| Work instructions |
Search the data below for the word "written" and report how many lines contain it. Nothing but the number is needed.

| Dataset records |
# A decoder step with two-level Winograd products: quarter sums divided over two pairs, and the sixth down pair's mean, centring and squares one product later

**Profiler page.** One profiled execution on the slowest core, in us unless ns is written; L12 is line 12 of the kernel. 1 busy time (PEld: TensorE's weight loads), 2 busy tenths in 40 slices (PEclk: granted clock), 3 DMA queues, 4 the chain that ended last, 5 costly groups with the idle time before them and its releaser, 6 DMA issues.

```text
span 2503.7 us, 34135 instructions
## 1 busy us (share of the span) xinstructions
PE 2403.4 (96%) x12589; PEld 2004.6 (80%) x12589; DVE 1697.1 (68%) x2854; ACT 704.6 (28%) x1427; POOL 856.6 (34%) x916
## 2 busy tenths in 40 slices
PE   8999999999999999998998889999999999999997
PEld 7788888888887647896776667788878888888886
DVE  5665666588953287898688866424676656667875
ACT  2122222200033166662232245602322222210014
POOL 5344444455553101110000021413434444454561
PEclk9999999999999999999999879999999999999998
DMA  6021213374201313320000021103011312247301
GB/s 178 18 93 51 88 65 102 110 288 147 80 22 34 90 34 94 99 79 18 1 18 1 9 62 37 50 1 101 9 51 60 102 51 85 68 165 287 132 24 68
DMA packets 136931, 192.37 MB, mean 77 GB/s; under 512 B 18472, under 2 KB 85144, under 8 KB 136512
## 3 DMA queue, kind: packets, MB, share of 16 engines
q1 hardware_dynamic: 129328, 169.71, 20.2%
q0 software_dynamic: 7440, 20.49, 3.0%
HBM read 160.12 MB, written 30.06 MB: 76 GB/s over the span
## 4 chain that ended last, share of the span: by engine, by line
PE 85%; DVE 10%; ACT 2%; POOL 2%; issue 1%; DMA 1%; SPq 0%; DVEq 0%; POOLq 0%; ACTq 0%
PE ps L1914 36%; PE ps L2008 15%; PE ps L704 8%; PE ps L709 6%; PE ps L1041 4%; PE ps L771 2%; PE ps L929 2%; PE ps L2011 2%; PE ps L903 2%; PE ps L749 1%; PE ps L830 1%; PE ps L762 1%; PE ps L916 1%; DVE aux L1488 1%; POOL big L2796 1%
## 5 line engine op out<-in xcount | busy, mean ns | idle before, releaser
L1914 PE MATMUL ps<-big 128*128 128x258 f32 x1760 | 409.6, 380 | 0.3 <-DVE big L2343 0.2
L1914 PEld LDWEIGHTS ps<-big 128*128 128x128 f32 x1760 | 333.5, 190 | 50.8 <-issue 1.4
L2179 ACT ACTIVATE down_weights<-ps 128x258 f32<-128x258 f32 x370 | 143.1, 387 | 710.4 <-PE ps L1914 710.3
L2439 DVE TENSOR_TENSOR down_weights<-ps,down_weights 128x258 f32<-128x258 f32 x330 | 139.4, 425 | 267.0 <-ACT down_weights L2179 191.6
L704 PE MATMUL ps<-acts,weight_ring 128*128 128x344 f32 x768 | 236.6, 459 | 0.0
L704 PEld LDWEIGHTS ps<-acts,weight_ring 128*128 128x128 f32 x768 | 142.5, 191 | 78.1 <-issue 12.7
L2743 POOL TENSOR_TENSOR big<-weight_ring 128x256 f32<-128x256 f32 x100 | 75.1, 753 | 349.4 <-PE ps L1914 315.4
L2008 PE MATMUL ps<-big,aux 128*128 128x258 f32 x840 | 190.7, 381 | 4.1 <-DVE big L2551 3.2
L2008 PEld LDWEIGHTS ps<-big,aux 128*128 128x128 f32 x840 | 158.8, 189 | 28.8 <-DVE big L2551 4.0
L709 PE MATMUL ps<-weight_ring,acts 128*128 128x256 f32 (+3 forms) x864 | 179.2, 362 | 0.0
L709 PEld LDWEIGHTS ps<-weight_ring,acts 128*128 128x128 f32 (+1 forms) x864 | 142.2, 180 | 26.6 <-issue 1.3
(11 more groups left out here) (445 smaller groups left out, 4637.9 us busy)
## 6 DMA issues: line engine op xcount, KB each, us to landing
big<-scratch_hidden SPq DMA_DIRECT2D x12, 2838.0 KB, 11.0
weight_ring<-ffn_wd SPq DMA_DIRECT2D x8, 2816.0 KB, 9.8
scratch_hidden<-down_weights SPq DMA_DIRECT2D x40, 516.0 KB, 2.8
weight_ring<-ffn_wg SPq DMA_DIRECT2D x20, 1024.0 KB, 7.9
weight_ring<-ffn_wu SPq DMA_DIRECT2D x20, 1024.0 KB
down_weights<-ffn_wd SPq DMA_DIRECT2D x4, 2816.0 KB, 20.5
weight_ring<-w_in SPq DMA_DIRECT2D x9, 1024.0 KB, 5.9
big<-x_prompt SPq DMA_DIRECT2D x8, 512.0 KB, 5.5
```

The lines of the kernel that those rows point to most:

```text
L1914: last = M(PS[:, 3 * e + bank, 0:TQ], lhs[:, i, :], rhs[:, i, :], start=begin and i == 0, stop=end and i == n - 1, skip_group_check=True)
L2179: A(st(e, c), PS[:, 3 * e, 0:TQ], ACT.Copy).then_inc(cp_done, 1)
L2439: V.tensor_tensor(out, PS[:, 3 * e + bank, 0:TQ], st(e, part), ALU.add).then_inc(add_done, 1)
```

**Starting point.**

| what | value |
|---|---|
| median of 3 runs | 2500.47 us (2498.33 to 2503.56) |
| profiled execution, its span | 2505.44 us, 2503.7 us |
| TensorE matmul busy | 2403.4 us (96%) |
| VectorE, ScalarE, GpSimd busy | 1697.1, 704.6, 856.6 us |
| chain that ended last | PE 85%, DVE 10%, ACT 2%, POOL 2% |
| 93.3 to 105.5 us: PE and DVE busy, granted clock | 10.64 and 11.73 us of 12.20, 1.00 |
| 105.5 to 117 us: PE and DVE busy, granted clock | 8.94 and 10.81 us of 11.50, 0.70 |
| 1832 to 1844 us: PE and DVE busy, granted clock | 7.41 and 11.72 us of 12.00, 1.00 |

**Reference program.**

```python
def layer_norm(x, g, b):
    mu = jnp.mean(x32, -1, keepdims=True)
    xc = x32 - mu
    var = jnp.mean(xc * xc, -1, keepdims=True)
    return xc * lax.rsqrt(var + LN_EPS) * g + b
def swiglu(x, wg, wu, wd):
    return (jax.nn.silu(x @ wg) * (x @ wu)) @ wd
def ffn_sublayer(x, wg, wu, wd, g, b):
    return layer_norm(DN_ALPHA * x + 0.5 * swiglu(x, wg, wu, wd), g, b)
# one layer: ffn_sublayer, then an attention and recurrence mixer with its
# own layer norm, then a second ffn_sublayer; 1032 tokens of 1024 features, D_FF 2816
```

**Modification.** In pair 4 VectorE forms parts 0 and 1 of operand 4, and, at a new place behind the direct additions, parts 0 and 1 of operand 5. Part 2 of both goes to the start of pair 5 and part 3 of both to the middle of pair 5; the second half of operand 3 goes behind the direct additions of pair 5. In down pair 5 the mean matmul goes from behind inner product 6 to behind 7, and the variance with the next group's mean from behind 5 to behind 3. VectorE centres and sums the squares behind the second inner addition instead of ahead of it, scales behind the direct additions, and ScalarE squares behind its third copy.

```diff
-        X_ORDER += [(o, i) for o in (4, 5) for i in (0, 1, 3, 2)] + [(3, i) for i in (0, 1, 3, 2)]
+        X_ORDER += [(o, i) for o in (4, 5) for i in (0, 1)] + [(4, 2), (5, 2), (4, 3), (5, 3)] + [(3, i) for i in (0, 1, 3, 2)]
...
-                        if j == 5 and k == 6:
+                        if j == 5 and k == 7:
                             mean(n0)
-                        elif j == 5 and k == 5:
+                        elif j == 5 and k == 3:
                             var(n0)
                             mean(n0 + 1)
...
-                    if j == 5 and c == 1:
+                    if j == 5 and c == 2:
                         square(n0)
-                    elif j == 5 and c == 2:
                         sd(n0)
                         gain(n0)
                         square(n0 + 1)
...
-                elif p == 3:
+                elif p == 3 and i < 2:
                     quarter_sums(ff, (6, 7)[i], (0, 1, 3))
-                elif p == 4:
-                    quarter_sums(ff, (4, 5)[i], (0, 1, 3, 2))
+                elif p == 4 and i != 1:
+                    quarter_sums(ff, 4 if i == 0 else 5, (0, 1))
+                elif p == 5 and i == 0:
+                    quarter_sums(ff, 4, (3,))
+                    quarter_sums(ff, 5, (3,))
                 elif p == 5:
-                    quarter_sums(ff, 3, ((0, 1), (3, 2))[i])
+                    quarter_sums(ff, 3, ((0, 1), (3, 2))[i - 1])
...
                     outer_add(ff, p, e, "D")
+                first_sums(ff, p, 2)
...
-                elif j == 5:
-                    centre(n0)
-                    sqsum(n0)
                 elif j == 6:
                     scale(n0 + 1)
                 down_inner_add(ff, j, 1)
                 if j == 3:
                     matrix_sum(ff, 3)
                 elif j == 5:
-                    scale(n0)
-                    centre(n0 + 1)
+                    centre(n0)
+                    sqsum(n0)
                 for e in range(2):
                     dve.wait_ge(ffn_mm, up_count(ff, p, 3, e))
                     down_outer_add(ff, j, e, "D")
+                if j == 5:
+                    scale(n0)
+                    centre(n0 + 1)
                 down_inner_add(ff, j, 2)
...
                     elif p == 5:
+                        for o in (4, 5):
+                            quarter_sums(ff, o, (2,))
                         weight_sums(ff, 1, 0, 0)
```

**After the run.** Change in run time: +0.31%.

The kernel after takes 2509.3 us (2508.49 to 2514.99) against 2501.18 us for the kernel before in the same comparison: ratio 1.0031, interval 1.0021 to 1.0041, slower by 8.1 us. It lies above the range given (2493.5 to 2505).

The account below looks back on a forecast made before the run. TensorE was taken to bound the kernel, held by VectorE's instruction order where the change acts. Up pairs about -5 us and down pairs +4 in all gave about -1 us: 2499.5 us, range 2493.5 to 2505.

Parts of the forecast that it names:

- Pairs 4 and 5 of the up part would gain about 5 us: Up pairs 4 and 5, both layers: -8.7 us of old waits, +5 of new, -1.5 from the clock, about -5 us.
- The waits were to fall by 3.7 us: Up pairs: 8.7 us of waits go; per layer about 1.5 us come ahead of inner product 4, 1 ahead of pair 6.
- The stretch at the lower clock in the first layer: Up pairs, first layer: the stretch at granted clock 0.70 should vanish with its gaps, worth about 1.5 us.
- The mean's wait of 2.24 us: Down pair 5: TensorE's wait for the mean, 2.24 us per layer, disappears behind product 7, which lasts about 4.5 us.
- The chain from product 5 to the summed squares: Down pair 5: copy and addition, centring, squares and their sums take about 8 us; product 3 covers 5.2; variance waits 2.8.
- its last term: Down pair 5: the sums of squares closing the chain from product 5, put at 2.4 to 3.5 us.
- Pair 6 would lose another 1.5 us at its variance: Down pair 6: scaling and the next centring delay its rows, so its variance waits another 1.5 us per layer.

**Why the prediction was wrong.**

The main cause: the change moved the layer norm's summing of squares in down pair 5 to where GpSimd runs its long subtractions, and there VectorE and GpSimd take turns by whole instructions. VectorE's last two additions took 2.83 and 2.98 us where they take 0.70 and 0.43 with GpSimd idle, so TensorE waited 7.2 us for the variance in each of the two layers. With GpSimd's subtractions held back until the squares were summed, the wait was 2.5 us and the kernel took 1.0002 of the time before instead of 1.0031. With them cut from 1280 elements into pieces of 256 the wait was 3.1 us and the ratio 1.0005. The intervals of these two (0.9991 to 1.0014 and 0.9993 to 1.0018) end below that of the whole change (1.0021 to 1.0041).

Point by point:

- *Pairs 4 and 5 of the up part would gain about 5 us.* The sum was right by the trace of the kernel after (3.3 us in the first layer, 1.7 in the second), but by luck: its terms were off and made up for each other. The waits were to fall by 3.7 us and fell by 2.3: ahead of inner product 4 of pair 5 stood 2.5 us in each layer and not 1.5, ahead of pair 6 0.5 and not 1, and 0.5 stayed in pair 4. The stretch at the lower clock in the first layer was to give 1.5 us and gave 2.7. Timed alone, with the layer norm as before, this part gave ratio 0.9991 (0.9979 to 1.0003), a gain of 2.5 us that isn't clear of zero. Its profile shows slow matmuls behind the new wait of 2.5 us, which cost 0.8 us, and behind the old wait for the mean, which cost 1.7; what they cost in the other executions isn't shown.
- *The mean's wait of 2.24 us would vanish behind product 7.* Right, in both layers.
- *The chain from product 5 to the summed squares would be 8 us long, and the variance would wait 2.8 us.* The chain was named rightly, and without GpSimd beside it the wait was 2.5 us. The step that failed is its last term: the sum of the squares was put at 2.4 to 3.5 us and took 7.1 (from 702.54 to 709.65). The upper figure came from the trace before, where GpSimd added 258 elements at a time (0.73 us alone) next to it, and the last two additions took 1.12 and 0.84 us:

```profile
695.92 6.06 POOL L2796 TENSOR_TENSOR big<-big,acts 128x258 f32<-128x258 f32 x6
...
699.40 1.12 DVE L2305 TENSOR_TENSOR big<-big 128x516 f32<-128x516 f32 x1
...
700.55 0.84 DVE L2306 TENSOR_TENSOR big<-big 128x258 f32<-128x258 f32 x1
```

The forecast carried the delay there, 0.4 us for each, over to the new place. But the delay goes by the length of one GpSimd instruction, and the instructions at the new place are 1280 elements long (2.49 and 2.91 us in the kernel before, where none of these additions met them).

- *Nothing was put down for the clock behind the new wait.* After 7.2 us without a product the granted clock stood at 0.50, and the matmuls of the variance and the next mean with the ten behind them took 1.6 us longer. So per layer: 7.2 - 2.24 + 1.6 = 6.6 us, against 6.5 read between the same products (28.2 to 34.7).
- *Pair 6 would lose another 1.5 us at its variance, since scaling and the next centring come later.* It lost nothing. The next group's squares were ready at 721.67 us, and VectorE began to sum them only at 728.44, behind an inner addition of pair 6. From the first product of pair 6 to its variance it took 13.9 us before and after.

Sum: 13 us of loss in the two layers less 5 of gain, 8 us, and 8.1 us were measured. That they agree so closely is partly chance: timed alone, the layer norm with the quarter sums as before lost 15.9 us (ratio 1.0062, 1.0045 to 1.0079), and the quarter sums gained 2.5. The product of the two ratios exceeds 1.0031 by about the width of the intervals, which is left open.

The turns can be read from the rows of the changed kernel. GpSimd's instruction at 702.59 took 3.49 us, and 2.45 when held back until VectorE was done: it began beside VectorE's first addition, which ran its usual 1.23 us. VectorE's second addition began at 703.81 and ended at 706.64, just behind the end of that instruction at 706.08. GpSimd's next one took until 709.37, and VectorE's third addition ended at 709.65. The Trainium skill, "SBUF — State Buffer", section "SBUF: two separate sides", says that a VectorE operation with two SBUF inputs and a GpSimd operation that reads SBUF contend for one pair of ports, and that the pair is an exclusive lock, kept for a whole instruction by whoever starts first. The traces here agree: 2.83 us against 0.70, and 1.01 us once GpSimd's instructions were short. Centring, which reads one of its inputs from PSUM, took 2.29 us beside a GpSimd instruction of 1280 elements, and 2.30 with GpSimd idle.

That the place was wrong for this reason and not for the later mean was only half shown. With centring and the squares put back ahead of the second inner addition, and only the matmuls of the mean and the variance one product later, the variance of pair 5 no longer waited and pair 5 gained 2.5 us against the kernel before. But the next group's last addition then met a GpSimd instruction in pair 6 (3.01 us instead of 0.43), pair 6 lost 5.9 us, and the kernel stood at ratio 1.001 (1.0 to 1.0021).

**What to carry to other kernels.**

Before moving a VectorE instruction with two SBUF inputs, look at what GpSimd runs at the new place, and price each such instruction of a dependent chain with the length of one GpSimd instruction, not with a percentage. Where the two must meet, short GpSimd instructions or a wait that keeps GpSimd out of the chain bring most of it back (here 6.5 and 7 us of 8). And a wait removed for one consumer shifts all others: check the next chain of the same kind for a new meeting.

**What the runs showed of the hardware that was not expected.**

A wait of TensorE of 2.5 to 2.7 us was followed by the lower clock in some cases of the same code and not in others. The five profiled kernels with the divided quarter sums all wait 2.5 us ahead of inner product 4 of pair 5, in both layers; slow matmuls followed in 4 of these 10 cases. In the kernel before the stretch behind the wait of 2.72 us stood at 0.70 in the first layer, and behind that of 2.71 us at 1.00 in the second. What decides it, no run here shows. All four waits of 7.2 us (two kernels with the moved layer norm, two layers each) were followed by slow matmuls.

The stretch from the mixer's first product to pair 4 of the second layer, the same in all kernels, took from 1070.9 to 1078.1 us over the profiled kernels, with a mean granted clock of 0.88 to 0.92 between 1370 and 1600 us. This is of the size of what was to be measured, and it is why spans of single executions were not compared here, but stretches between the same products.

| Task solution |
2